START SUPPLIED MATERIAL

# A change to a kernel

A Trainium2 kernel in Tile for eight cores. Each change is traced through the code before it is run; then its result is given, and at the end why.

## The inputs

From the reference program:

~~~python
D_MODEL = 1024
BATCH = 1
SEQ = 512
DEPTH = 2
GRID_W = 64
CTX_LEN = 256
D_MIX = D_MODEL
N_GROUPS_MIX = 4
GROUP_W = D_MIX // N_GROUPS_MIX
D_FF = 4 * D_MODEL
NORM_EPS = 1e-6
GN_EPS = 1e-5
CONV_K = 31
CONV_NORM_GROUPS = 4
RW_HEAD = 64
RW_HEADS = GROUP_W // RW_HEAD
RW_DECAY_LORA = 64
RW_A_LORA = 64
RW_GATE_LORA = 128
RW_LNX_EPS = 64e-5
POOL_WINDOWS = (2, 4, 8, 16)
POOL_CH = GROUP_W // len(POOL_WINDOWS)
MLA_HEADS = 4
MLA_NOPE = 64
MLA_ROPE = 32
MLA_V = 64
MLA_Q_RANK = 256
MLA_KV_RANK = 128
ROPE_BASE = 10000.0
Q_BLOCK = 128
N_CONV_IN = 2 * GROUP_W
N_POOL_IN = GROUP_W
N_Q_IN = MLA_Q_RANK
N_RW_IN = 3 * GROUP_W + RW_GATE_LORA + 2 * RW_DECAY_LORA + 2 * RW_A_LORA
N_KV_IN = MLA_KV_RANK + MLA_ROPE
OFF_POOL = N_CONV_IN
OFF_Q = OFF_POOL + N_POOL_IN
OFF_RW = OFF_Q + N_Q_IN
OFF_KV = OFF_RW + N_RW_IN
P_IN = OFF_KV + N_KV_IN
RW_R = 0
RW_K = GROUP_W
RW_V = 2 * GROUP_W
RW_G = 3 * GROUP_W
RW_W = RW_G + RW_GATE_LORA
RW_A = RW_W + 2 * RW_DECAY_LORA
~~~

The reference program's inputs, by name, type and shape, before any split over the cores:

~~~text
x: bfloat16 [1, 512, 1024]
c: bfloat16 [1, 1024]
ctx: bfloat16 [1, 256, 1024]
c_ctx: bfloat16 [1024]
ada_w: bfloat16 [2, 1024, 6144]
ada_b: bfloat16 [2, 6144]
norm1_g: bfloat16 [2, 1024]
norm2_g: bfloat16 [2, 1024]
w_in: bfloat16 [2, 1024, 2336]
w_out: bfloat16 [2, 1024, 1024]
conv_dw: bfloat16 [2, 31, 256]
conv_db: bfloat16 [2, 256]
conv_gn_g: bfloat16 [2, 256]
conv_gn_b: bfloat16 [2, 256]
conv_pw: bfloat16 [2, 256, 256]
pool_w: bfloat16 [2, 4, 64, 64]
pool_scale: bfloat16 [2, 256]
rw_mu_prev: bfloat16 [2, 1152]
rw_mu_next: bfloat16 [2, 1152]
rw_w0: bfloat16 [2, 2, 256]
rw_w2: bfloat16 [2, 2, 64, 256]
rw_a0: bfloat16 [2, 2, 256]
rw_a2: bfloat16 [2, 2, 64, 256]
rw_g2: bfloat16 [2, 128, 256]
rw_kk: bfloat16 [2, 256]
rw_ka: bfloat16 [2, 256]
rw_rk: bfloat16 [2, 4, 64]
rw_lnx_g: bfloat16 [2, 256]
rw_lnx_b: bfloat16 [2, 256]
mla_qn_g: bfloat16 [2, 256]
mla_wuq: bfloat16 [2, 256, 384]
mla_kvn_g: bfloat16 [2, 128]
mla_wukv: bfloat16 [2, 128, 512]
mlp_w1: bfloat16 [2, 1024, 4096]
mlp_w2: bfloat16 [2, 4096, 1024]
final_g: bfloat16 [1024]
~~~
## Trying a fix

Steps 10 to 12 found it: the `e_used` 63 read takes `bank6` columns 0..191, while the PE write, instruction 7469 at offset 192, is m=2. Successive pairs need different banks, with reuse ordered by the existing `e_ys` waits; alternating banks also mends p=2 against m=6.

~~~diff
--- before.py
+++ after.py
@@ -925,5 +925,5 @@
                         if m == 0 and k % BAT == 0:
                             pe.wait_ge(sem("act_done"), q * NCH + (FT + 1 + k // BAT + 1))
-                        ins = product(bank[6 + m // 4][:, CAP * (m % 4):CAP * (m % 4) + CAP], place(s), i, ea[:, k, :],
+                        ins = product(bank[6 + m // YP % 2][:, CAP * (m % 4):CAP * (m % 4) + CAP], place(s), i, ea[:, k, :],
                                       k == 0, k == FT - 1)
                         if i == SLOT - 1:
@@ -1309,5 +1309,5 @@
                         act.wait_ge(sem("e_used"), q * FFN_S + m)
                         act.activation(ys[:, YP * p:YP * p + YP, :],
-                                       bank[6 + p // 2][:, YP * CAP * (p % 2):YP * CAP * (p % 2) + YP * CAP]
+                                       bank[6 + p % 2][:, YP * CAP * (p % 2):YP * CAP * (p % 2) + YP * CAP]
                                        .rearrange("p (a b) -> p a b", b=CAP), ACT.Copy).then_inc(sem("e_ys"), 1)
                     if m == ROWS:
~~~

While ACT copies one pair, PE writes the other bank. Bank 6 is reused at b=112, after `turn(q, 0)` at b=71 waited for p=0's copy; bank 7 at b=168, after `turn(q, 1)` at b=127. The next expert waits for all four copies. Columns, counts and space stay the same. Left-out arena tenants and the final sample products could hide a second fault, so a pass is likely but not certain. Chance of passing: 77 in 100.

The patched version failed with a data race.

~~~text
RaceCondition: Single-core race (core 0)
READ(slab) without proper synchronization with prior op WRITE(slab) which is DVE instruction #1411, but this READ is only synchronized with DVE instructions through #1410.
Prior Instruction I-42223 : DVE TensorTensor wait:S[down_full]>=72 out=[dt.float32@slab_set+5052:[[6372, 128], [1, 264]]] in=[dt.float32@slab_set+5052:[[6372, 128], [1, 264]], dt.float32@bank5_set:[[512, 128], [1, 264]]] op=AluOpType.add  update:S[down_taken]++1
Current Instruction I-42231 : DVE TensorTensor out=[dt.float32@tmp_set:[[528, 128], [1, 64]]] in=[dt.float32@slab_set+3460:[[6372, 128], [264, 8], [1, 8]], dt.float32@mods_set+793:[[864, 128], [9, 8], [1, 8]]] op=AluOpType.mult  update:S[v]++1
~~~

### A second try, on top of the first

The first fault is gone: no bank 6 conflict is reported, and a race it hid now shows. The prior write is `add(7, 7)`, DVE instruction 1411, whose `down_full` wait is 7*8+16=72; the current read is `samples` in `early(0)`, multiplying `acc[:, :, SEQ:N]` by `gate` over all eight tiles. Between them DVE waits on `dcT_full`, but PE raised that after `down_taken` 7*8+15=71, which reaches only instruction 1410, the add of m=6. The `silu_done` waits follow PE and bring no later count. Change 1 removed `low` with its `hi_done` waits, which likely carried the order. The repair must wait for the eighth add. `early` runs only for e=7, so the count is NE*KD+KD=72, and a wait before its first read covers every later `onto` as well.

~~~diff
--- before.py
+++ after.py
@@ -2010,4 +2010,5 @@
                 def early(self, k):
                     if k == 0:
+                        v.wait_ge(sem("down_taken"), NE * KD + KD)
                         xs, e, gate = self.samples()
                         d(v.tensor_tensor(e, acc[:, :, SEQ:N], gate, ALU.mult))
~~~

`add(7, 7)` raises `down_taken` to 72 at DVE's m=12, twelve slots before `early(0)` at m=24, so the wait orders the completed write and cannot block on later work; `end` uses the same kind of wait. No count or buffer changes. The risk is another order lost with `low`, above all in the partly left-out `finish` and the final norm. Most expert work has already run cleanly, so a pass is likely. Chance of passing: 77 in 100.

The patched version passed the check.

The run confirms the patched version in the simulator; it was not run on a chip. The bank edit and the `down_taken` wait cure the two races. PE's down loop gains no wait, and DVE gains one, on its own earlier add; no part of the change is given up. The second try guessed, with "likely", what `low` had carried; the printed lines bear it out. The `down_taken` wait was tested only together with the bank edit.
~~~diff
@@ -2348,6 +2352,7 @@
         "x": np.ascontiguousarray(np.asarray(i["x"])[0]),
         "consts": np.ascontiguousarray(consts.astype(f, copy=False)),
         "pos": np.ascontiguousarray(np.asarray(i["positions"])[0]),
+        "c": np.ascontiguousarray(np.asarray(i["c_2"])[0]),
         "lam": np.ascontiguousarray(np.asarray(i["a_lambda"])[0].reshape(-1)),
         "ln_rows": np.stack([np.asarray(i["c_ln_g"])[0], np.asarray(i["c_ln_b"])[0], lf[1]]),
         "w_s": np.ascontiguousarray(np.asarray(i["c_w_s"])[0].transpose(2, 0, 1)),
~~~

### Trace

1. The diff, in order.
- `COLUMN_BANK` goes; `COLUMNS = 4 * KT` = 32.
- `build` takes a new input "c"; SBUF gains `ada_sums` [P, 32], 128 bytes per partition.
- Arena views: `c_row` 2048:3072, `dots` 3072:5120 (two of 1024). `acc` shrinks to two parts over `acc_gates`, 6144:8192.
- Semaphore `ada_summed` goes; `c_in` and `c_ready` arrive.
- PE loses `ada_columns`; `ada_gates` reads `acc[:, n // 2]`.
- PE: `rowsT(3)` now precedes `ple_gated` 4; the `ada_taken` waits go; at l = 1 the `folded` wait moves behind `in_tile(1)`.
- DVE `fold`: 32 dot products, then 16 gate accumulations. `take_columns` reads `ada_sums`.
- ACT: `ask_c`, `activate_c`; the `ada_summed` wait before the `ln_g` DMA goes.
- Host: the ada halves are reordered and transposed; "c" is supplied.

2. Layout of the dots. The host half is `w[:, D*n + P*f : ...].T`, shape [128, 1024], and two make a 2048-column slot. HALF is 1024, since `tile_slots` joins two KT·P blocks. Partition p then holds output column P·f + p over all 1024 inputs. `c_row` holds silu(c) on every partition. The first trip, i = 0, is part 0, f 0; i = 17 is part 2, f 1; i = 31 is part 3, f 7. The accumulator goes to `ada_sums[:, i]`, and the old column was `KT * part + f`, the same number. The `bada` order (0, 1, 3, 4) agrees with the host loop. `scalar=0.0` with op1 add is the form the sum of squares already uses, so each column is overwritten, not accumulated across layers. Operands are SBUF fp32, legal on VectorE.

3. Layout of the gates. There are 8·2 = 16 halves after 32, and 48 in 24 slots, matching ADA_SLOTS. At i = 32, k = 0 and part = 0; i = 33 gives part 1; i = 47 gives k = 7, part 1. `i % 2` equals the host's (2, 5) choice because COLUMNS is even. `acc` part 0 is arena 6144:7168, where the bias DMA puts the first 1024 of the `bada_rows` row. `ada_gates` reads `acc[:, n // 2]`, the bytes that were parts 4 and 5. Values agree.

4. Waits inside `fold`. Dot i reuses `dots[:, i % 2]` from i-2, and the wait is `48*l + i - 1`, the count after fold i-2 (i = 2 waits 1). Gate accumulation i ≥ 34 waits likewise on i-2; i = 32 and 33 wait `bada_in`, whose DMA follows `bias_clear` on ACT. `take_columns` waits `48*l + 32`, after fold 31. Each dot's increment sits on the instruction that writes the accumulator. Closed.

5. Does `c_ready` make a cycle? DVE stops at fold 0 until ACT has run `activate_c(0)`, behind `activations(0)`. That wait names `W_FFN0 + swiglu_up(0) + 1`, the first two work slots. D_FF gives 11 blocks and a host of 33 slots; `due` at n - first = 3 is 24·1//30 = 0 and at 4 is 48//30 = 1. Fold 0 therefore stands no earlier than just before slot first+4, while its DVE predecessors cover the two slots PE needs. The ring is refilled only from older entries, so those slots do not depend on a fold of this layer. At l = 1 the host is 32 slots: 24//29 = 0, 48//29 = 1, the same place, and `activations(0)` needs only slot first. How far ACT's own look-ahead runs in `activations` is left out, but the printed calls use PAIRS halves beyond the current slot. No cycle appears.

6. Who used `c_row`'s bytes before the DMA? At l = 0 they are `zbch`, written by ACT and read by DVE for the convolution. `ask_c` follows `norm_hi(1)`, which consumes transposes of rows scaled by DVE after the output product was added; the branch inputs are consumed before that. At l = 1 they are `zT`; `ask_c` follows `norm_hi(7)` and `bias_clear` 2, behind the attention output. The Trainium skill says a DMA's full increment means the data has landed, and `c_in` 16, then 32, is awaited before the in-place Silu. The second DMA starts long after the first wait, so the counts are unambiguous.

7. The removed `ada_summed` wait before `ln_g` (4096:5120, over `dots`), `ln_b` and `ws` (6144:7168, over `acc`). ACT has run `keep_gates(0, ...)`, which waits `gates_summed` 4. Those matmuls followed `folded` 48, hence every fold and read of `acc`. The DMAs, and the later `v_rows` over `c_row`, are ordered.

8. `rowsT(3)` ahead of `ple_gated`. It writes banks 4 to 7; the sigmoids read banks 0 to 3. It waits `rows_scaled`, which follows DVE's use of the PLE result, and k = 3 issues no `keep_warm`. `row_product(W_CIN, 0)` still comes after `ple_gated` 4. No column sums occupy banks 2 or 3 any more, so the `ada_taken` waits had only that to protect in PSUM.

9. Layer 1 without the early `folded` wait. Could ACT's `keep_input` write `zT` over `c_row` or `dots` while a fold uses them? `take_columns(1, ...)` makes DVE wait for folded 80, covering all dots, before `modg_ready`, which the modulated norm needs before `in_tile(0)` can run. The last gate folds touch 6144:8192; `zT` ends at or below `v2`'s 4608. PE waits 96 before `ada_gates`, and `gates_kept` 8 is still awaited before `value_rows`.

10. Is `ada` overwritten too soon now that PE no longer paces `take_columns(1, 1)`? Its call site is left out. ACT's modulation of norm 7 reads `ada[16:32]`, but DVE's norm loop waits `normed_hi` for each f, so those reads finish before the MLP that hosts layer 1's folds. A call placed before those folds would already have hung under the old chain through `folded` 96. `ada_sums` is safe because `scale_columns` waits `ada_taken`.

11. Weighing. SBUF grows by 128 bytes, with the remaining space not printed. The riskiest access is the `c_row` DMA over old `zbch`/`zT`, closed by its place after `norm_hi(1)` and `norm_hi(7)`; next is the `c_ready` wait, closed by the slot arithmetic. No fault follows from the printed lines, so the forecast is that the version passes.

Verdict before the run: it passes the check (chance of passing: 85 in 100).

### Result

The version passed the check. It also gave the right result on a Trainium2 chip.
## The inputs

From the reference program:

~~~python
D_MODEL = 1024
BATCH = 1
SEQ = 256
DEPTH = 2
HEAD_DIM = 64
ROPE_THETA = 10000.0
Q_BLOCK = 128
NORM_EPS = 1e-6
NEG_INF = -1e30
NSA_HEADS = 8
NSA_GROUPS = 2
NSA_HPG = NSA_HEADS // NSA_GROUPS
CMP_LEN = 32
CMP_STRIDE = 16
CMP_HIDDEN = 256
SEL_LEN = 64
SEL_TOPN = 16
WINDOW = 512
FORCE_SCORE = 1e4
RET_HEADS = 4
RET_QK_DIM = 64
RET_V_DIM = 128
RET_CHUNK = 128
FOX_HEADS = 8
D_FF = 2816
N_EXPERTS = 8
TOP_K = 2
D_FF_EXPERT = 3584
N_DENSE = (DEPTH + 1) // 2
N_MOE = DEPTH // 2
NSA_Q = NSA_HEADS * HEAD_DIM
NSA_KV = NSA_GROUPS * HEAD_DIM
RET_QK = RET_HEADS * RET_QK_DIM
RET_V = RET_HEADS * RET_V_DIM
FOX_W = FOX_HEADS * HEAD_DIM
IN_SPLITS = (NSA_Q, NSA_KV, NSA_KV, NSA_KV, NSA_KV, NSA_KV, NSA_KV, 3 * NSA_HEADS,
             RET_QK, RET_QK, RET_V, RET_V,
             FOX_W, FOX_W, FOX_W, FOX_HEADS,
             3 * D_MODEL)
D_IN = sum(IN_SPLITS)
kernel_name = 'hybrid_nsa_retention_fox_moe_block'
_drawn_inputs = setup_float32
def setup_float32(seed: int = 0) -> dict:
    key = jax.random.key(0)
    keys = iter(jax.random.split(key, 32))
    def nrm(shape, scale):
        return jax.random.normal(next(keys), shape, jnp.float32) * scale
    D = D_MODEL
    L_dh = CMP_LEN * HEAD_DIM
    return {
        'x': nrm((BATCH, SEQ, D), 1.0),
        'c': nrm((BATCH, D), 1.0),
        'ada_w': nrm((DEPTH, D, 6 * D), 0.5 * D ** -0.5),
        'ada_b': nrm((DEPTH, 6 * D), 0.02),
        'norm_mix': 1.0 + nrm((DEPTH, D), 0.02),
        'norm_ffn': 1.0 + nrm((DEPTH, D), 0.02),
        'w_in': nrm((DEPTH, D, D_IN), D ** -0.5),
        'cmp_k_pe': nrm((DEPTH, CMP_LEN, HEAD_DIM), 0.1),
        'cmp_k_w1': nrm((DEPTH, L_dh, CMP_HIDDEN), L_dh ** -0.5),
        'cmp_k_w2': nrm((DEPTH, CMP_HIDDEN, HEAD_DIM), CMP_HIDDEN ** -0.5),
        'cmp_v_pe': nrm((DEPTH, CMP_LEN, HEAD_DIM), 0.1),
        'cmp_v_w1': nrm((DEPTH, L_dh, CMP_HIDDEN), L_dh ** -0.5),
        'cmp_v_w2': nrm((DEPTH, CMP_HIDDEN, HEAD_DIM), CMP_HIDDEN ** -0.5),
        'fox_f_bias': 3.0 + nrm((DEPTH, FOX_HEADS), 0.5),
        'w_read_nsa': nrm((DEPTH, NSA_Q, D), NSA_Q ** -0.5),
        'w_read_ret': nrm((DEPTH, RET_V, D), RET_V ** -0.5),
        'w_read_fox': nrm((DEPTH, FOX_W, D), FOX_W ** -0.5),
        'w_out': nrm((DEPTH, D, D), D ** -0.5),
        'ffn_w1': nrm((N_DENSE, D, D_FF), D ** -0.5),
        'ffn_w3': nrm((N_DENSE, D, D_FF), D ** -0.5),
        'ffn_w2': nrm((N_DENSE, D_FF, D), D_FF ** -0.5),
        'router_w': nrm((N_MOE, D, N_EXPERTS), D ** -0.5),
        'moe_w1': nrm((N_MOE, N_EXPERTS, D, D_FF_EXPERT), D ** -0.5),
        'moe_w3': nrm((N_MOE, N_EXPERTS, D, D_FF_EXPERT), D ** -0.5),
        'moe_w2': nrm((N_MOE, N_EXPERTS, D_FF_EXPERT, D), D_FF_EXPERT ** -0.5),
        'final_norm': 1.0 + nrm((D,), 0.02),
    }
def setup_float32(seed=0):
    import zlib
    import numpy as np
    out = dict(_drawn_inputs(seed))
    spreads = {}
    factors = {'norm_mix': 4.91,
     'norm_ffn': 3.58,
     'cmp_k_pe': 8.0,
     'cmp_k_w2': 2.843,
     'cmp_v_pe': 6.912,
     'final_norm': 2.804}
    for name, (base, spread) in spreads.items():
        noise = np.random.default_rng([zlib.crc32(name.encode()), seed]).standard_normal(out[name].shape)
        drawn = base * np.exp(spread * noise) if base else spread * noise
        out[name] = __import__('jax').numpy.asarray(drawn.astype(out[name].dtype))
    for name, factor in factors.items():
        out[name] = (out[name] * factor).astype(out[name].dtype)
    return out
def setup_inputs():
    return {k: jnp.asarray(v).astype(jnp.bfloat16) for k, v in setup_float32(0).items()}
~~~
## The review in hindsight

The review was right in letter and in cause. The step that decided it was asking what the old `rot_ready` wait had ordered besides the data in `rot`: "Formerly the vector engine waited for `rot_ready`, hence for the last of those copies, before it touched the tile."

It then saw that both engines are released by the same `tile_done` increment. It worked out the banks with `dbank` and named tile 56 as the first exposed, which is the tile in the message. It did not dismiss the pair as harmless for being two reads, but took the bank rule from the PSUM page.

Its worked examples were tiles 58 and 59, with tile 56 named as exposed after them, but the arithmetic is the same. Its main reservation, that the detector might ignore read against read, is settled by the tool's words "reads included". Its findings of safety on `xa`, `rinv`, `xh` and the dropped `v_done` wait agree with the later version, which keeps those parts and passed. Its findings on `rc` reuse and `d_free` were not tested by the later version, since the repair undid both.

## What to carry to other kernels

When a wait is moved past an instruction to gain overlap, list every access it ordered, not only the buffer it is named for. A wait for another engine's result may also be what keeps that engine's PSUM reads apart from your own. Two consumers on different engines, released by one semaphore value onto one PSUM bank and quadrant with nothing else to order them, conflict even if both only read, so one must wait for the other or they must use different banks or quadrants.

END SUPPLIED MATERIAL

ASSIGNMENT: All lines of the records above that contain the word "zbch" are to be copied out.

FINISHED EXERCISE:
6. Who used `c_row`'s bytes before the DMA? At l = 0 they are `zbch`, written by ACT and read by DVE for the convolution. `ask_c` follows `norm_hi(1)`, which consumes transposes of rows scaled by DVE after the output product was added; the branch inputs are consumed before that. At l = 1 they are `zT`; `ask_c` follows `norm_hi(7)` and `bias_clear` 2, behind the attention output. The Trainium skill says a DMA's full increment means the data has landed, and `c_in` 16, then 32, is awaited before the in-place Silu. The second DMA starts long after the first wait, so the counts are unambiguous.
11. Weighing. SBUF grows by 128 bytes, with the remaining space not printed. The riskiest access is the `c_row` DMA over old `zbch`/`zT`, closed by its place after `norm_hi(1)` and `norm_hi(7)`; next is the `c_ready` wait, closed by the slot arithmetic. No fault follows from the printed lines, so the forecast is that the version passes.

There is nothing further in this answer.